Repeat precisely the span of lines below that opens with the line containing "- Page loads" and closes with the line containing "3. Tile m 0", both included.

[Opening Source data section]

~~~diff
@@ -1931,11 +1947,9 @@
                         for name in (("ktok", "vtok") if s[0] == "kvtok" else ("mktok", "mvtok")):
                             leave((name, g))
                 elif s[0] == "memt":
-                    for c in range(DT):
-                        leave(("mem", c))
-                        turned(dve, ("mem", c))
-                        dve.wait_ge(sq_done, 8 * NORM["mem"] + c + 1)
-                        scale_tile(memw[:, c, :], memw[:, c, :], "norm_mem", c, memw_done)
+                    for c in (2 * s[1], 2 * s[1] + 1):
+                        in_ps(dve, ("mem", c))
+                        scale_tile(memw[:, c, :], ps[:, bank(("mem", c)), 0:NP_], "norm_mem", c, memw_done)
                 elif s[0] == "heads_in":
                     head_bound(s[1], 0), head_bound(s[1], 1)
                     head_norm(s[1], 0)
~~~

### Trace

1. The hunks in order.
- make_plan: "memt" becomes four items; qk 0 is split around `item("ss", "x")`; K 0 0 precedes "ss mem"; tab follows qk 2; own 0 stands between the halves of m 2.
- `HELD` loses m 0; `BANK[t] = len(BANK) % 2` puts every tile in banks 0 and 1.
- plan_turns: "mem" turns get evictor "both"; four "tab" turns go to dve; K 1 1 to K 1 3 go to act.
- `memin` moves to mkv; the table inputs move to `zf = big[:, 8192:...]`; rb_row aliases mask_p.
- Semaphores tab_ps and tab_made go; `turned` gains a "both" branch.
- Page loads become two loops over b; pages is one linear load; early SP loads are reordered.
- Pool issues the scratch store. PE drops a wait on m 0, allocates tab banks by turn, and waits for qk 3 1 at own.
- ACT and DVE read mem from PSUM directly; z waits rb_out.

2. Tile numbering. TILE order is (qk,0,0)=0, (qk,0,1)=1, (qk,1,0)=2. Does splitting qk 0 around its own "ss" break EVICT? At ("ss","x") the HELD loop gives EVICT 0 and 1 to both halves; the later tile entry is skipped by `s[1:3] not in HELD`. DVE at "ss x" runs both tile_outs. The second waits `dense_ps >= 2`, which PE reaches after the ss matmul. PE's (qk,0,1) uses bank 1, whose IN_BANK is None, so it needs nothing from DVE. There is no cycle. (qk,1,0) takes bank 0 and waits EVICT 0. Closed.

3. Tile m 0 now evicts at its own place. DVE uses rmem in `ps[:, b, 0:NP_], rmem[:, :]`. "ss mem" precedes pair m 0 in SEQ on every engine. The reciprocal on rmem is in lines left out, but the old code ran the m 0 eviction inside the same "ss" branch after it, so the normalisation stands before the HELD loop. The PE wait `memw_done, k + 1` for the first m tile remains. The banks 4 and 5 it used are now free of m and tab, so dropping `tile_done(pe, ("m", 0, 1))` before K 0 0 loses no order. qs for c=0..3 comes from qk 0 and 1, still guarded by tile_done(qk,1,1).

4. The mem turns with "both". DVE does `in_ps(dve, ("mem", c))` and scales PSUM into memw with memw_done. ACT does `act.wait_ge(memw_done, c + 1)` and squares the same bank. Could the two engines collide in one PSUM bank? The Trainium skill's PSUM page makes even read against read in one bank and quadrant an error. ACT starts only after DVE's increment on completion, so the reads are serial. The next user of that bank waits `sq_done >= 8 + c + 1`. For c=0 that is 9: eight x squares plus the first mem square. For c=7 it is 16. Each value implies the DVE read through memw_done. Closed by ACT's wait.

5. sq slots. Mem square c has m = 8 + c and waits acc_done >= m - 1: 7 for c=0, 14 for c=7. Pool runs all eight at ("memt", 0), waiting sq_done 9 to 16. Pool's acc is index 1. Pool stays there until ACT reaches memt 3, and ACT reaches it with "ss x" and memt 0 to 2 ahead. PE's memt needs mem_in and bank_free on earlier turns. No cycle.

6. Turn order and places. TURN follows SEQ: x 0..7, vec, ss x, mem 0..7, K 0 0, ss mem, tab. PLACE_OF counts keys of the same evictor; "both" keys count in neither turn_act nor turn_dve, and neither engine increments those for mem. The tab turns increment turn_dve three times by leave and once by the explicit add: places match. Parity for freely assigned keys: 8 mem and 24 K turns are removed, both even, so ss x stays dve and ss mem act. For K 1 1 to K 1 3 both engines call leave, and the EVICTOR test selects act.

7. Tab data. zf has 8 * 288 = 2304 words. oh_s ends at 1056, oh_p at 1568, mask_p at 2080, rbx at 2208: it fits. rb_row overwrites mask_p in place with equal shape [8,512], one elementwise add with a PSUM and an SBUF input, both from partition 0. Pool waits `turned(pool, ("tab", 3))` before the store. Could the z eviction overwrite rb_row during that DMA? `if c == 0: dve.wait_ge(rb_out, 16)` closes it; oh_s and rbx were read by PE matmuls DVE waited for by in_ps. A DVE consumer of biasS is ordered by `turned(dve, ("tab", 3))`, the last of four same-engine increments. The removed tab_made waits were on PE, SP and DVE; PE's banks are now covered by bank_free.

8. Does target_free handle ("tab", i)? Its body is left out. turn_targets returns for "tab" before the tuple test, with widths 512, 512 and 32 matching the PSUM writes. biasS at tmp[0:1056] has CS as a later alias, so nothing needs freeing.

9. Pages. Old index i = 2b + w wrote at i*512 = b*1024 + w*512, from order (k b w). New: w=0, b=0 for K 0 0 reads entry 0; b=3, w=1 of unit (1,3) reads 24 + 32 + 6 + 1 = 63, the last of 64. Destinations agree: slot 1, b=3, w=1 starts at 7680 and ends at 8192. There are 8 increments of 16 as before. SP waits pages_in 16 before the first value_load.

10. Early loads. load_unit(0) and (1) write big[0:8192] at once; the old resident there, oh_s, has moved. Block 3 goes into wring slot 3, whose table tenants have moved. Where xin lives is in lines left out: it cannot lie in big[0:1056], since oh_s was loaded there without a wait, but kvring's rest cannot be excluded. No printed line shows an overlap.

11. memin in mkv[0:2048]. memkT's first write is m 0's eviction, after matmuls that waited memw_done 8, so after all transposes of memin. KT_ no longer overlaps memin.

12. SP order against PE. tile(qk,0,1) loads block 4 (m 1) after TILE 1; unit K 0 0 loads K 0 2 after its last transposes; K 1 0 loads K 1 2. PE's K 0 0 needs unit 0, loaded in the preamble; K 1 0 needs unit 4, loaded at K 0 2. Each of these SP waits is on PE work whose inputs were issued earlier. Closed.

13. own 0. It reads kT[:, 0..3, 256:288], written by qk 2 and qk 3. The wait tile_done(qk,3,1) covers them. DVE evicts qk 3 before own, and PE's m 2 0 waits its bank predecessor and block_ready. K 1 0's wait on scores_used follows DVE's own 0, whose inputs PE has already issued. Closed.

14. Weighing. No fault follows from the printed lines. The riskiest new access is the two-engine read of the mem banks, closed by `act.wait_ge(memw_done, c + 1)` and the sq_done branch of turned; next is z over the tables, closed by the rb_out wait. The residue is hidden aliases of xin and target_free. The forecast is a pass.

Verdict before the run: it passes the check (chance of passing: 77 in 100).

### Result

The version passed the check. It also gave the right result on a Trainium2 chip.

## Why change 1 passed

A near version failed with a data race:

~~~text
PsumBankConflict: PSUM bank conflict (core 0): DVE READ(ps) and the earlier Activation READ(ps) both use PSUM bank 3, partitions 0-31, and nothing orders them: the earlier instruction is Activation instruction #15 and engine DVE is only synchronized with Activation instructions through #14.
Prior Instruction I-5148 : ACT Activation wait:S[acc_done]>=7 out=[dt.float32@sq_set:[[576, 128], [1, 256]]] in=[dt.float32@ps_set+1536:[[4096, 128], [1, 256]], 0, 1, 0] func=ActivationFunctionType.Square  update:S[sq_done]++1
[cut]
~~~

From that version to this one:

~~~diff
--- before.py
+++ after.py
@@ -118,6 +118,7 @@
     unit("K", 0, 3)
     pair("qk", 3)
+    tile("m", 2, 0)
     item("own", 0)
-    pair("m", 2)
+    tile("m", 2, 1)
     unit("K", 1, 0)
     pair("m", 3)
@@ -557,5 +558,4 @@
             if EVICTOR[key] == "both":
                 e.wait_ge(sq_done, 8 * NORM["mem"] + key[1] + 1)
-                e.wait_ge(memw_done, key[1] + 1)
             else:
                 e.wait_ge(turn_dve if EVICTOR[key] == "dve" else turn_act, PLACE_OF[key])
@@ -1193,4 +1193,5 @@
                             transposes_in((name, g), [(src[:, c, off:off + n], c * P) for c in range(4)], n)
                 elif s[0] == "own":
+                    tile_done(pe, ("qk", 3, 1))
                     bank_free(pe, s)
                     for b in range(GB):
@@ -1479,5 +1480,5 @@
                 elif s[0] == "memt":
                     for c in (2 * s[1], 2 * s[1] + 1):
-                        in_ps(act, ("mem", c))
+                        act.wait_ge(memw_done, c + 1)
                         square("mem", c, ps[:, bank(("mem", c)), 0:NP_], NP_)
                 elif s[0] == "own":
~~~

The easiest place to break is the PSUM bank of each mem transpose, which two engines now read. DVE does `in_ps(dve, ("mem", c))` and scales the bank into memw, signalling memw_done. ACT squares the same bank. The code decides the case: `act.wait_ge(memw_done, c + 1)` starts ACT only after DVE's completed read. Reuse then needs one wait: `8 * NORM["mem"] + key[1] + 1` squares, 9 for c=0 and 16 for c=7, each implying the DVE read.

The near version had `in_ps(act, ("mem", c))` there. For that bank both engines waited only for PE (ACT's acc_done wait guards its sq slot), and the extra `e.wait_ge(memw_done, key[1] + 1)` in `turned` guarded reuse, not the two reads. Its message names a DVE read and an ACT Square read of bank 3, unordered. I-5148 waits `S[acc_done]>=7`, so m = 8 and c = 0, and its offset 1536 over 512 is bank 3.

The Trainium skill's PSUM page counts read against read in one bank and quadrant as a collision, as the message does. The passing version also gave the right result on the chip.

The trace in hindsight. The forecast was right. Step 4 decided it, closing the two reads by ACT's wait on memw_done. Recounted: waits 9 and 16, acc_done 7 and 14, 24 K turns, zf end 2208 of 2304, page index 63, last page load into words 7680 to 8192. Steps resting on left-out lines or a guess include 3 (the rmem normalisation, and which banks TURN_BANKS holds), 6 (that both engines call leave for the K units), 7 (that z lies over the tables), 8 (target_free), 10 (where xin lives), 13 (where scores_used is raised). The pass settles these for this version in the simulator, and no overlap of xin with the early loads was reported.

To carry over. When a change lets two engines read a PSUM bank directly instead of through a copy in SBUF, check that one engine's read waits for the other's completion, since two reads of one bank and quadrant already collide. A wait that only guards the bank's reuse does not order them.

[Closing Source data section]

=== Result for this task ===
- Page loads become two loops over b; pages is one linear load; early SP loads are reordered.
- Pool issues the scratch store. PE drops a wait on m 0, allocates tab banks by turn, and waits for qk 3 1 at own.
- ACT and DVE read mem from PSUM directly; z waits rb_out.

2. Tile numbering. TILE order is (qk,0,0)=0, (qk,0,1)=1, (qk,1,0)=2. Does splitting qk 0 around its own "ss" break EVICT? At ("ss","x") the HELD loop gives EVICT 0 and 1 to both halves; the later tile entry is skipped by `s[1:3] not in HELD`. DVE at "ss x" runs both tile_outs. The second waits `dense_ps >= 2`, which PE reaches after the ss matmul. PE's (qk,0,1) uses bank 1, whose IN_BANK is None, so it needs nothing from DVE. There is no cycle. (qk,1,0) takes bank 0 and waits EVICT 0. Closed.

3. Tile m 0 now evicts at its own place. DVE uses rmem in `ps[:, b, 0:NP_], rmem[:, :]`. "ss mem" precedes pair m 0 in SEQ on every engine. The reciprocal on rmem is in lines left out, but the old code ran the m 0 eviction inside the same "ss" branch after it, so the normalisation stands before the HELD loop. The PE wait `memw_done, k + 1` for the first m tile remains. The banks 4 and 5 it used are now free of m and tab, so dropping `tile_done(pe, ("m", 0, 1))` before K 0 0 loses no order. qs for c=0..3 comes from qk 0 and 1, still guarded by tile_done(qk,1,1).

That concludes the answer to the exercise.